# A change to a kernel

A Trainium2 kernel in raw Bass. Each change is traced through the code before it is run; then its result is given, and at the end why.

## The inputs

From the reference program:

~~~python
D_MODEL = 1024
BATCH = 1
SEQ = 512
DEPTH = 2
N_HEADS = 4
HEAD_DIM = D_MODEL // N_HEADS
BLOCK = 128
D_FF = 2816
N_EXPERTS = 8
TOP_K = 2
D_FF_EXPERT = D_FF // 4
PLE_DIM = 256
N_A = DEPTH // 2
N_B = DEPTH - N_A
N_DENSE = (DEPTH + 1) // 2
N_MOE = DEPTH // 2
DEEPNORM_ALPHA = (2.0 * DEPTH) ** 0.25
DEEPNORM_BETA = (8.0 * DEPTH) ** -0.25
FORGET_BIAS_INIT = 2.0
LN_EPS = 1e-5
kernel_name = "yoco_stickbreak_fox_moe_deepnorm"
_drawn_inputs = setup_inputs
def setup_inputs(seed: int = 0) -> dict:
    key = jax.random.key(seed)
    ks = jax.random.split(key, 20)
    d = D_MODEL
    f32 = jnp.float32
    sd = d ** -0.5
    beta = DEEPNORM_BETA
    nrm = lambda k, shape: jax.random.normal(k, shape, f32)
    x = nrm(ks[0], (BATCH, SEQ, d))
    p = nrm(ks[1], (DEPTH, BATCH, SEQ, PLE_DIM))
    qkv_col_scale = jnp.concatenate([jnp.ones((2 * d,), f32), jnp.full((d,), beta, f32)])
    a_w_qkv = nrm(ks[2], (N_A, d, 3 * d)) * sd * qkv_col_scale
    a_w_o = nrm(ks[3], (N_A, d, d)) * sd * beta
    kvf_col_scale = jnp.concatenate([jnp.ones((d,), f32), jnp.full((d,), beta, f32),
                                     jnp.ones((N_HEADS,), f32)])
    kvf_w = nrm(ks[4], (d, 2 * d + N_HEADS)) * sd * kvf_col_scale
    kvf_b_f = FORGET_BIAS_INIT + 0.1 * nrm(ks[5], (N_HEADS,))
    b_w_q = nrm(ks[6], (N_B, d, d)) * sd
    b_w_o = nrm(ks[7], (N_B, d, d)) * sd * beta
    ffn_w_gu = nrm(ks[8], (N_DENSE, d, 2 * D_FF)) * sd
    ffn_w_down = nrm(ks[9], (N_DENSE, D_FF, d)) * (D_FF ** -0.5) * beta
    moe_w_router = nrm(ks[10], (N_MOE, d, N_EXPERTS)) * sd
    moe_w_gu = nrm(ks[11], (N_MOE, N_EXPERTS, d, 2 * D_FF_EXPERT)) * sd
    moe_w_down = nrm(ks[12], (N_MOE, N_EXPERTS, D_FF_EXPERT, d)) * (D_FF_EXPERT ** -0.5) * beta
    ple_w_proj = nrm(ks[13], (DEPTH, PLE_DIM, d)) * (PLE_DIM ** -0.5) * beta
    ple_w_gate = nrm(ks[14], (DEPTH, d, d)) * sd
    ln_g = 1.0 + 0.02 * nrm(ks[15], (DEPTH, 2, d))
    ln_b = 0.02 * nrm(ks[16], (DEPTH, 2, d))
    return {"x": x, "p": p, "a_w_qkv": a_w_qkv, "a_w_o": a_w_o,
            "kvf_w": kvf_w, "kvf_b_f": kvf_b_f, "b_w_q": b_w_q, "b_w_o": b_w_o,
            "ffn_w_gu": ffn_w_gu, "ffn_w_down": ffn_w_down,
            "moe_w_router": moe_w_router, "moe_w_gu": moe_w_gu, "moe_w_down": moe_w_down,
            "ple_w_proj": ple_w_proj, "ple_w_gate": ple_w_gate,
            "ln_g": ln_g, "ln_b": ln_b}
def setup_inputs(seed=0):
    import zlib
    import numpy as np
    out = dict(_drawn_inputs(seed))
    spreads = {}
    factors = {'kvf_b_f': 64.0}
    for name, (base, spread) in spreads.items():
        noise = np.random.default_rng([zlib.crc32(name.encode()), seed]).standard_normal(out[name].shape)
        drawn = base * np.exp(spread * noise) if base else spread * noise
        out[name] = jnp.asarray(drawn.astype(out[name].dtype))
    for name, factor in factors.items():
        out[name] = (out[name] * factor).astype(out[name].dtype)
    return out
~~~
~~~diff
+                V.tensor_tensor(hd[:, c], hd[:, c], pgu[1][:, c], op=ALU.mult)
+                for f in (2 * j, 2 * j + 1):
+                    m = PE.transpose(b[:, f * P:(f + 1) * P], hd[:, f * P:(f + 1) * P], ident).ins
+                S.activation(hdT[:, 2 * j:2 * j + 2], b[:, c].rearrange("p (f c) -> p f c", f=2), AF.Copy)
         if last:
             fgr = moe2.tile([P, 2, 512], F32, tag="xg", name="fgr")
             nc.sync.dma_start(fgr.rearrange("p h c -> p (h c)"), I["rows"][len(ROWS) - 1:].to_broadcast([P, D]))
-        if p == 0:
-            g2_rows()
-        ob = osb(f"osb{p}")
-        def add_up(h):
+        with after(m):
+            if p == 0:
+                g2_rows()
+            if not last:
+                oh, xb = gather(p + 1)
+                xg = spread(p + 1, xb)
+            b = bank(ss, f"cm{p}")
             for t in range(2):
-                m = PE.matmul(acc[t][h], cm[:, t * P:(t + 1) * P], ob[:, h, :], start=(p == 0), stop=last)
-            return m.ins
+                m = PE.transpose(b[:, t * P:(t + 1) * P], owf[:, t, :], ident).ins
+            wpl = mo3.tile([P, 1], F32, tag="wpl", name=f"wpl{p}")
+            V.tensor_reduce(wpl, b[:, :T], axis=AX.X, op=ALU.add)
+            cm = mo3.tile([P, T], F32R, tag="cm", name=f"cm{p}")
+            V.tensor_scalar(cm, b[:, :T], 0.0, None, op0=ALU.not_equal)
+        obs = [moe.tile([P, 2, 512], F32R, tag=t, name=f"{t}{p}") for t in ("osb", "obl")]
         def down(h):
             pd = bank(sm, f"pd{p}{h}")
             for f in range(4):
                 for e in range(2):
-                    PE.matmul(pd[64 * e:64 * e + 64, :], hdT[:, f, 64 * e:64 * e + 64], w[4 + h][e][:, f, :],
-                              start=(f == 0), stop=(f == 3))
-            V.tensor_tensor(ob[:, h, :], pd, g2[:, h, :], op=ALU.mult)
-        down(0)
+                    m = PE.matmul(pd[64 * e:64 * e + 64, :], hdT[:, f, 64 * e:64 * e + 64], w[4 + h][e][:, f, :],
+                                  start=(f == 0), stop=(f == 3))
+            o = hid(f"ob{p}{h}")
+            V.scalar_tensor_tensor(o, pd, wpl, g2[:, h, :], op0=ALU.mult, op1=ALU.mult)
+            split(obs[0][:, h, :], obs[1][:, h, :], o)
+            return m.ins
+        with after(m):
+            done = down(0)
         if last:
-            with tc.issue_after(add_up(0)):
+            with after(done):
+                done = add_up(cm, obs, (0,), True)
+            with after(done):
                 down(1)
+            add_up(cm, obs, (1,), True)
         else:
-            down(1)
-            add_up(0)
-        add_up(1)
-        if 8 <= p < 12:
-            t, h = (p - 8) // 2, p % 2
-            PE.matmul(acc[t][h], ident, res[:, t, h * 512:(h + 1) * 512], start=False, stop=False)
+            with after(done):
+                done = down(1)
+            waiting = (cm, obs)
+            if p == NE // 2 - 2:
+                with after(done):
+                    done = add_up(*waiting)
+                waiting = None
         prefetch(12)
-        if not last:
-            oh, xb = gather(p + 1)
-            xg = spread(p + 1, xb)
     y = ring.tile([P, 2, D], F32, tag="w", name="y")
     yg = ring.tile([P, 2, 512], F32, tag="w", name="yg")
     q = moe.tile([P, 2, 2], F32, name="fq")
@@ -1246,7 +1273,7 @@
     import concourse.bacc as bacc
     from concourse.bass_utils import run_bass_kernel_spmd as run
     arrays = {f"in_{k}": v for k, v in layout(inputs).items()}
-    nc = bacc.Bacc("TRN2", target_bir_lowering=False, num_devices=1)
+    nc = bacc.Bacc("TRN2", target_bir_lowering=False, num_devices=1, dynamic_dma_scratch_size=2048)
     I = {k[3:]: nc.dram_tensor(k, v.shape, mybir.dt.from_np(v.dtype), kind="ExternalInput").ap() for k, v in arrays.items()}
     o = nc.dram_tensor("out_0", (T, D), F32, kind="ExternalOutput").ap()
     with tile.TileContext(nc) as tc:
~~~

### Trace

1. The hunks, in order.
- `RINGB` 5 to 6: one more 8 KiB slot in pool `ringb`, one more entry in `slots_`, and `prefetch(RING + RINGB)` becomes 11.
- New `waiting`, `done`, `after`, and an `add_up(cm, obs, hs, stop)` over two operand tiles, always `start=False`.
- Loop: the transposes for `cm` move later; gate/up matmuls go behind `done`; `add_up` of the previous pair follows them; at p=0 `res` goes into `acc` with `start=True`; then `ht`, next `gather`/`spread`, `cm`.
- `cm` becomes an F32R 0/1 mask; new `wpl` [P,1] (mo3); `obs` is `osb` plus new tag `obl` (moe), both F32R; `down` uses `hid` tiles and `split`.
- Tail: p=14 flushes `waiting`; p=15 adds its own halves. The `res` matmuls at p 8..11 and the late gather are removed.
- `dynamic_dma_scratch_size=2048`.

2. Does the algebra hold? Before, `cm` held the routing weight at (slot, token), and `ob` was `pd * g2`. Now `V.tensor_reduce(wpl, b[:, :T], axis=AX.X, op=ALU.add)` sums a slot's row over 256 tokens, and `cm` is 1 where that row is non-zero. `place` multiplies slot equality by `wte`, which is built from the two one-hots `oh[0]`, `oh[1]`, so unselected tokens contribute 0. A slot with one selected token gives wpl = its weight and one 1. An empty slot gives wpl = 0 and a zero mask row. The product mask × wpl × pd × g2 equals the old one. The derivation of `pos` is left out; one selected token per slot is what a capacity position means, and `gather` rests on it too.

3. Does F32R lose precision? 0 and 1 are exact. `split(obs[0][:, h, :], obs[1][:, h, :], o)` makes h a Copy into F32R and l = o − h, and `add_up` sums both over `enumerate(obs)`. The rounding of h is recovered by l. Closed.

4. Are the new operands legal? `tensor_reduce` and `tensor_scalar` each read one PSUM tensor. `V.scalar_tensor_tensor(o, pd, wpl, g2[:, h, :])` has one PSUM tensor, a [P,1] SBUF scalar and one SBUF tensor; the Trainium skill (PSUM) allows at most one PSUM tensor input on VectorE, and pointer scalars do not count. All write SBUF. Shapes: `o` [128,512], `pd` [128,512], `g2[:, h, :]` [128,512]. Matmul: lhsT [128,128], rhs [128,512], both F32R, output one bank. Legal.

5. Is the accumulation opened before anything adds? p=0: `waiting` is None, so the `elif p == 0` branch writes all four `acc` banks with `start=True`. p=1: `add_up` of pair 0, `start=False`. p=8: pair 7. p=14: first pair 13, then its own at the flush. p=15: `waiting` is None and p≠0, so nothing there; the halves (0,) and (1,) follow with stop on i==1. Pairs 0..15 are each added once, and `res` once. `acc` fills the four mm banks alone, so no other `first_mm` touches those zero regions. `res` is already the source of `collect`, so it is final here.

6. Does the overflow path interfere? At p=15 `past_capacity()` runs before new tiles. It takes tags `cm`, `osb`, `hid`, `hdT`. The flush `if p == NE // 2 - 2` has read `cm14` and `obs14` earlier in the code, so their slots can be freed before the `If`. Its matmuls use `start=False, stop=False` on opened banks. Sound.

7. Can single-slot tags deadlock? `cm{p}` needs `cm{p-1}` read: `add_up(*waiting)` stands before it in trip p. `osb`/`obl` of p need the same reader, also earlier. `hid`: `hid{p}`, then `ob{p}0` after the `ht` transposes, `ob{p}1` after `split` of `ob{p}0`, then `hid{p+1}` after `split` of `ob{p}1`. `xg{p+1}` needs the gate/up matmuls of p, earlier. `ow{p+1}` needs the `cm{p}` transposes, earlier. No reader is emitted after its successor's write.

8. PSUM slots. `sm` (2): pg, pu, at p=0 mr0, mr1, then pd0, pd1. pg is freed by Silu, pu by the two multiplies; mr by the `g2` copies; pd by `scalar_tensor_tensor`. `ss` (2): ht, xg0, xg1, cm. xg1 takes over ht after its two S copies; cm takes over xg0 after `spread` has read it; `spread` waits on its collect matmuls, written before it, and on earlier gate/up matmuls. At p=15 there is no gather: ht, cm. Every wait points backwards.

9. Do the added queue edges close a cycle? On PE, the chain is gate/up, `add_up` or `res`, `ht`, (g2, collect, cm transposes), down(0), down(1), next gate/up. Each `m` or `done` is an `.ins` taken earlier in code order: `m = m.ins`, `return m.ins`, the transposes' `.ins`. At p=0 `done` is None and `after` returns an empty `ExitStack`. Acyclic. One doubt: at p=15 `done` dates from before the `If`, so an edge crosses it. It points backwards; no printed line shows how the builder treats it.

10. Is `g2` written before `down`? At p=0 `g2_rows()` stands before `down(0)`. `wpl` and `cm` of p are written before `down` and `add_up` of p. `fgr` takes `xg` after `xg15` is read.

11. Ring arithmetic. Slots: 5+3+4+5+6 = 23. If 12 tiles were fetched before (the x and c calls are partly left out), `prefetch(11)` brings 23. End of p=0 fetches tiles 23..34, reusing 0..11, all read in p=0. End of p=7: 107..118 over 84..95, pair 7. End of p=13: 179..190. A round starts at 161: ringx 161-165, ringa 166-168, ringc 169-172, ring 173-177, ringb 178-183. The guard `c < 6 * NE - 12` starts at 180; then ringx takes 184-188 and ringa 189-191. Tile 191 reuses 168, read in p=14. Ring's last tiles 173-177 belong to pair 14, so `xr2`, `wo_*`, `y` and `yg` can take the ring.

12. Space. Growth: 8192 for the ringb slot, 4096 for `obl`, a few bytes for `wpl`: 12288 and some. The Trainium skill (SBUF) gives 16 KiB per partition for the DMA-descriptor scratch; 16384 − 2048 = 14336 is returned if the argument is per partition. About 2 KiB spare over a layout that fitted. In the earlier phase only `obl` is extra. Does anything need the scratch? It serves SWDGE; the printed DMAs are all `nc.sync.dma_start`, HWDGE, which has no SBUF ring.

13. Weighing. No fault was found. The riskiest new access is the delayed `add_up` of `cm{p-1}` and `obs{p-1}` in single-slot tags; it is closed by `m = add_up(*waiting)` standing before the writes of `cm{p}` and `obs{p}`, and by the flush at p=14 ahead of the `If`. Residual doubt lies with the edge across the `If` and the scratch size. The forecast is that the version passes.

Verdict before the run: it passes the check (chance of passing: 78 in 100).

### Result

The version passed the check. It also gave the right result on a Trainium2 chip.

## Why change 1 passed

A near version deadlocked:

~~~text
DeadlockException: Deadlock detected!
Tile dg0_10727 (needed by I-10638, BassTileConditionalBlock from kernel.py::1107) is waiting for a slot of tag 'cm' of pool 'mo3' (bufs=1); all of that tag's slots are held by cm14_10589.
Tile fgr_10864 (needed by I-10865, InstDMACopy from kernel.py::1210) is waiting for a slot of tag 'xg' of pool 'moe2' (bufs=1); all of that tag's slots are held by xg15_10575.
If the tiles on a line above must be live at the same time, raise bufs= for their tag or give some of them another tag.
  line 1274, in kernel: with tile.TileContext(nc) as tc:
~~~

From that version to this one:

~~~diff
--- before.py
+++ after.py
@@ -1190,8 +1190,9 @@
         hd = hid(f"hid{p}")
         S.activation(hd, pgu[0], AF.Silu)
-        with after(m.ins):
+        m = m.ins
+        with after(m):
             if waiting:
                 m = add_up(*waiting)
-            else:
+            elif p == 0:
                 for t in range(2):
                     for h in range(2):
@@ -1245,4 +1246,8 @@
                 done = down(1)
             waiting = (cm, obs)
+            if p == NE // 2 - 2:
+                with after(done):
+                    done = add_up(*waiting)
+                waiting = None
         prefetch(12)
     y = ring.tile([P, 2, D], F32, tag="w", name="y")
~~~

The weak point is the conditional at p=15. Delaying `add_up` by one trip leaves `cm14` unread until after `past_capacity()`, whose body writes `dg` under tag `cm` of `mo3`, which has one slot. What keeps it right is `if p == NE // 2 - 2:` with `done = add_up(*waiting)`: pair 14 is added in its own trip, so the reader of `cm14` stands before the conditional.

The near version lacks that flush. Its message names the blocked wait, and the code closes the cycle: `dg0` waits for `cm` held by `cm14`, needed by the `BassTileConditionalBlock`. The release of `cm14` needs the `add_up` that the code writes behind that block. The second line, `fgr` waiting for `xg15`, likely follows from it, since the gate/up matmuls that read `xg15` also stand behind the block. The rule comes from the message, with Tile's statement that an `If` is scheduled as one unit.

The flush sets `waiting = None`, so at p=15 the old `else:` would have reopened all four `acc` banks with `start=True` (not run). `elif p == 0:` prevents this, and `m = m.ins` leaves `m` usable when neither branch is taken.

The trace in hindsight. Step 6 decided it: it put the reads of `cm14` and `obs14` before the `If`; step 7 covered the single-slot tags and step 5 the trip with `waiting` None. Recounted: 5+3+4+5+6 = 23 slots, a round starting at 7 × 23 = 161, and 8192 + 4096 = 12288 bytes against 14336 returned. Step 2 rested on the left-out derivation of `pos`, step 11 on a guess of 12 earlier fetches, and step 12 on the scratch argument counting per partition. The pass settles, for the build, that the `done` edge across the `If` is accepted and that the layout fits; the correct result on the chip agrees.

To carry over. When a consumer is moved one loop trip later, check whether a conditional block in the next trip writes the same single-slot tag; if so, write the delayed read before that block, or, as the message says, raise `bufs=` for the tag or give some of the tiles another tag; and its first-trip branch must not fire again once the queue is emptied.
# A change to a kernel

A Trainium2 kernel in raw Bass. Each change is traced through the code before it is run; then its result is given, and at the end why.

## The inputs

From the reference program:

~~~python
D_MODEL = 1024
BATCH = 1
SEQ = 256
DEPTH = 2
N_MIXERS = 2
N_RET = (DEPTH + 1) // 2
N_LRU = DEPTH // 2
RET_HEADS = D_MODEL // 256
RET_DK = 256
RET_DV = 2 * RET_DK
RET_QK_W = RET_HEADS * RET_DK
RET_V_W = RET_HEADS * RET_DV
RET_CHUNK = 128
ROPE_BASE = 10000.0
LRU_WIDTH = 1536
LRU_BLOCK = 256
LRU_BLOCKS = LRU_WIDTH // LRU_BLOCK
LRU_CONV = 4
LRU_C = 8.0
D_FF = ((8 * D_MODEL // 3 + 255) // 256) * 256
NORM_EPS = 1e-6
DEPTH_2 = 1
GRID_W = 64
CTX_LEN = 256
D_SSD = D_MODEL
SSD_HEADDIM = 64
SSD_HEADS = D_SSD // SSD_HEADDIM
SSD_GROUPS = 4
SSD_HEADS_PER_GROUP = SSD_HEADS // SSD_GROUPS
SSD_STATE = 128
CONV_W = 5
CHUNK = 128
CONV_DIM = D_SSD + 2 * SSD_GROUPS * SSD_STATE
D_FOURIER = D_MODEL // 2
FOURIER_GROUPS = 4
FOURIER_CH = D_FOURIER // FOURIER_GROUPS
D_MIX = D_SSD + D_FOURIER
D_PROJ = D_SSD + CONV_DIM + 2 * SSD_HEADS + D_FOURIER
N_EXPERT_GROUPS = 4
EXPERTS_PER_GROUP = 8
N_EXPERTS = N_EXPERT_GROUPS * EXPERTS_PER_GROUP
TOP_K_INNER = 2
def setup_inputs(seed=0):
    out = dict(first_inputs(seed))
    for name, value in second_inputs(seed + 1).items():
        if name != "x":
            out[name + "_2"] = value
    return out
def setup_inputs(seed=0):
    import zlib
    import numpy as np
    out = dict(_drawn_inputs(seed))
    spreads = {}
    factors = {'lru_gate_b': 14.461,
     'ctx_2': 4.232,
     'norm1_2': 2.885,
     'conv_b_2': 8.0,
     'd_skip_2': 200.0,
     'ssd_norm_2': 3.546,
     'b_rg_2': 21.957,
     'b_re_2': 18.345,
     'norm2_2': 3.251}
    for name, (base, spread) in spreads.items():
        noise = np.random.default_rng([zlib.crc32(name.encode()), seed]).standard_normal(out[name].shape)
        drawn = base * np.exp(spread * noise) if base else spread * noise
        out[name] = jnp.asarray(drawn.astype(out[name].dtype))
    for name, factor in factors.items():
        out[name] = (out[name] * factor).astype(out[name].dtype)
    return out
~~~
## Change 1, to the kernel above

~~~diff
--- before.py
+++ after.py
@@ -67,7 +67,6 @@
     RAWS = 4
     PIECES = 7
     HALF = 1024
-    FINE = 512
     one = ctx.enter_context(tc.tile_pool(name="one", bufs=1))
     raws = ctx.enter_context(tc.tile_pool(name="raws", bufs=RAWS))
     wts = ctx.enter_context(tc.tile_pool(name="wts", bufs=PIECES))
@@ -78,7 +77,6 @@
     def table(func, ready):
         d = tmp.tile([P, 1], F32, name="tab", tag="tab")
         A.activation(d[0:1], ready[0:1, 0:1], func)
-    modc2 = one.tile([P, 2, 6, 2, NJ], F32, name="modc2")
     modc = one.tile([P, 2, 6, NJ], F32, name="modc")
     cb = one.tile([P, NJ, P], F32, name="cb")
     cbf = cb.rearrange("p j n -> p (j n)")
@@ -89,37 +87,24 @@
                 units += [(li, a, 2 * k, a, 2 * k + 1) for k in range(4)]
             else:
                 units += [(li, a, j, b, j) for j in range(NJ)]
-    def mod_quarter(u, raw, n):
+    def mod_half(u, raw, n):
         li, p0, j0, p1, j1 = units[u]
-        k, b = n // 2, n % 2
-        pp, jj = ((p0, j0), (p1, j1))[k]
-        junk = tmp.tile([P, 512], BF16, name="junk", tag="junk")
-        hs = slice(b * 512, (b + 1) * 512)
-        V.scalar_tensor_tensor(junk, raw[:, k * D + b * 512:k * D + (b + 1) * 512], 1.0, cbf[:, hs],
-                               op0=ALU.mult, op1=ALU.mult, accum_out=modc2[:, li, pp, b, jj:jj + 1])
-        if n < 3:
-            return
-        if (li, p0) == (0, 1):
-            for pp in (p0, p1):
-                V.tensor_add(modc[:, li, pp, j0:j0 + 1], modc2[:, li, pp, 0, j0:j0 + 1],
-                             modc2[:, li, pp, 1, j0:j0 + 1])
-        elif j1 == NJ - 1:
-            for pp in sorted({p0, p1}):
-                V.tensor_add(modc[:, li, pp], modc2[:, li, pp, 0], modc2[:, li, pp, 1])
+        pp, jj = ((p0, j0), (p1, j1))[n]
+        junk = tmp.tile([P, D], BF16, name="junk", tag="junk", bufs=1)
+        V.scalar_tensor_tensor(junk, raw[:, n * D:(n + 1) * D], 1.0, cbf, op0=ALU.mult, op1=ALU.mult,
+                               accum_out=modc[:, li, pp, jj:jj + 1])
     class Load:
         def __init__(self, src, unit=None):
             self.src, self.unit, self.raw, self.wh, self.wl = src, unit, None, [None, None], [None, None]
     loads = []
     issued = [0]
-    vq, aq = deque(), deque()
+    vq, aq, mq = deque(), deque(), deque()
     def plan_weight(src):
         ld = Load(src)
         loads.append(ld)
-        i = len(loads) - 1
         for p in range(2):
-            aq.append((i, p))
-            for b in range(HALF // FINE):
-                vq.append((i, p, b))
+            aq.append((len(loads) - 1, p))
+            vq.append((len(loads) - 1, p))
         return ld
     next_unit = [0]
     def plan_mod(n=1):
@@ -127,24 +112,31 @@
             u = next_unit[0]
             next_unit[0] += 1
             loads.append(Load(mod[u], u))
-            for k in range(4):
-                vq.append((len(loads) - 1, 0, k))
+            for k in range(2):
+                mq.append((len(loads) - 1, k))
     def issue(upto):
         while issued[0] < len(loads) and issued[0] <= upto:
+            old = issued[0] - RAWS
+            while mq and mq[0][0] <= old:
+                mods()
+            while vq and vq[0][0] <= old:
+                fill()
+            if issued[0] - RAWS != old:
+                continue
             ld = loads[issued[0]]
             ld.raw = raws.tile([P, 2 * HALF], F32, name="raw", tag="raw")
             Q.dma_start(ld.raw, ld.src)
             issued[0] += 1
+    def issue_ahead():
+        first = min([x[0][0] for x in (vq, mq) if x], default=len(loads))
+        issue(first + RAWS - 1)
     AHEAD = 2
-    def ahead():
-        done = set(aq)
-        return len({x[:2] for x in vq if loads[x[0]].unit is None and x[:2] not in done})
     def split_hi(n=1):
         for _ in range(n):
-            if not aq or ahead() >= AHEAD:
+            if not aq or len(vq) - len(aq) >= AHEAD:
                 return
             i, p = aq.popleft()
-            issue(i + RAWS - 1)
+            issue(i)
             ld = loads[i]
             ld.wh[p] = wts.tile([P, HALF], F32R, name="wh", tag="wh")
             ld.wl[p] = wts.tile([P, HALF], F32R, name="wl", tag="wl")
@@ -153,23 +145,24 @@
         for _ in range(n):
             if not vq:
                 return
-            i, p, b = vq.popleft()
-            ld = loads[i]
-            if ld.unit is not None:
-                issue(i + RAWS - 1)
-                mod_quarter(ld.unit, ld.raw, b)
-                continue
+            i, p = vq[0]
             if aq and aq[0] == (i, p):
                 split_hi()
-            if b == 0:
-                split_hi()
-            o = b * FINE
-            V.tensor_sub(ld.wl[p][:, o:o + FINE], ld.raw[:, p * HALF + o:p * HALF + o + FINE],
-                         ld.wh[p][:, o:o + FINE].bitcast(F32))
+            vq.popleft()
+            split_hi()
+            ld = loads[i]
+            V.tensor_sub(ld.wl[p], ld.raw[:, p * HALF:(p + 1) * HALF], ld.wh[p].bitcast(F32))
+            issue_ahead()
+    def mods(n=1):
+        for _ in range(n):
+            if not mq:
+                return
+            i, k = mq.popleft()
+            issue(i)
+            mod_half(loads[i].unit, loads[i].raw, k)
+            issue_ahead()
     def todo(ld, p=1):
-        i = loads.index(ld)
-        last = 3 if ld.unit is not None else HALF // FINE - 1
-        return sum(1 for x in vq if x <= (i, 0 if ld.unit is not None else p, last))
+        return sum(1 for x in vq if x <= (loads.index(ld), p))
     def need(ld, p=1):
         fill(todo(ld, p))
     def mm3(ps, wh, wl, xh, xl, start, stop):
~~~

____________________

▸ Goal of the exercise: Starting with the line with "4. Are the new" above and going on through the line with "5. Is the accumulation", transcribe every line exactly, both ends included, and add nothing.

▸ Your response:
4. Are the new operands legal? `tensor_reduce` and `tensor_scalar` each read one PSUM tensor. `V.scalar_tensor_tensor(o, pd, wpl, g2[:, h, :])` has one PSUM tensor, a [P,1] SBUF scalar and one SBUF tensor; the Trainium skill (PSUM) allows at most one PSUM tensor input on VectorE, and pointer scalars do not count. All write SBUF. Shapes: `o` [128,512], `pd` [128,512], `g2[:, h, :]` [128,512]. Matmul: lhsT [128,128], rhs [128,512], both F32R, output one bank. Legal.

5. Is the accumulation opened before anything adds? p=0: `waiting` is None, so the `elif p == 0` branch writes all four `acc` banks with `start=True`. p=1: `add_up` of pair 0, `start=False`. p=8: pair 7. p=14: first pair 13, then its own at the flush. p=15: `waiting` is None and p≠0, so nothing there; the halves (0,) and (1,) follow with stop on i==1. Pairs 0..15 are each added once, and `res` once. `acc` fills the four mm banks alone, so no other `first_mm` touches those zero regions. `res` is already the source of `collect`, so it is final here.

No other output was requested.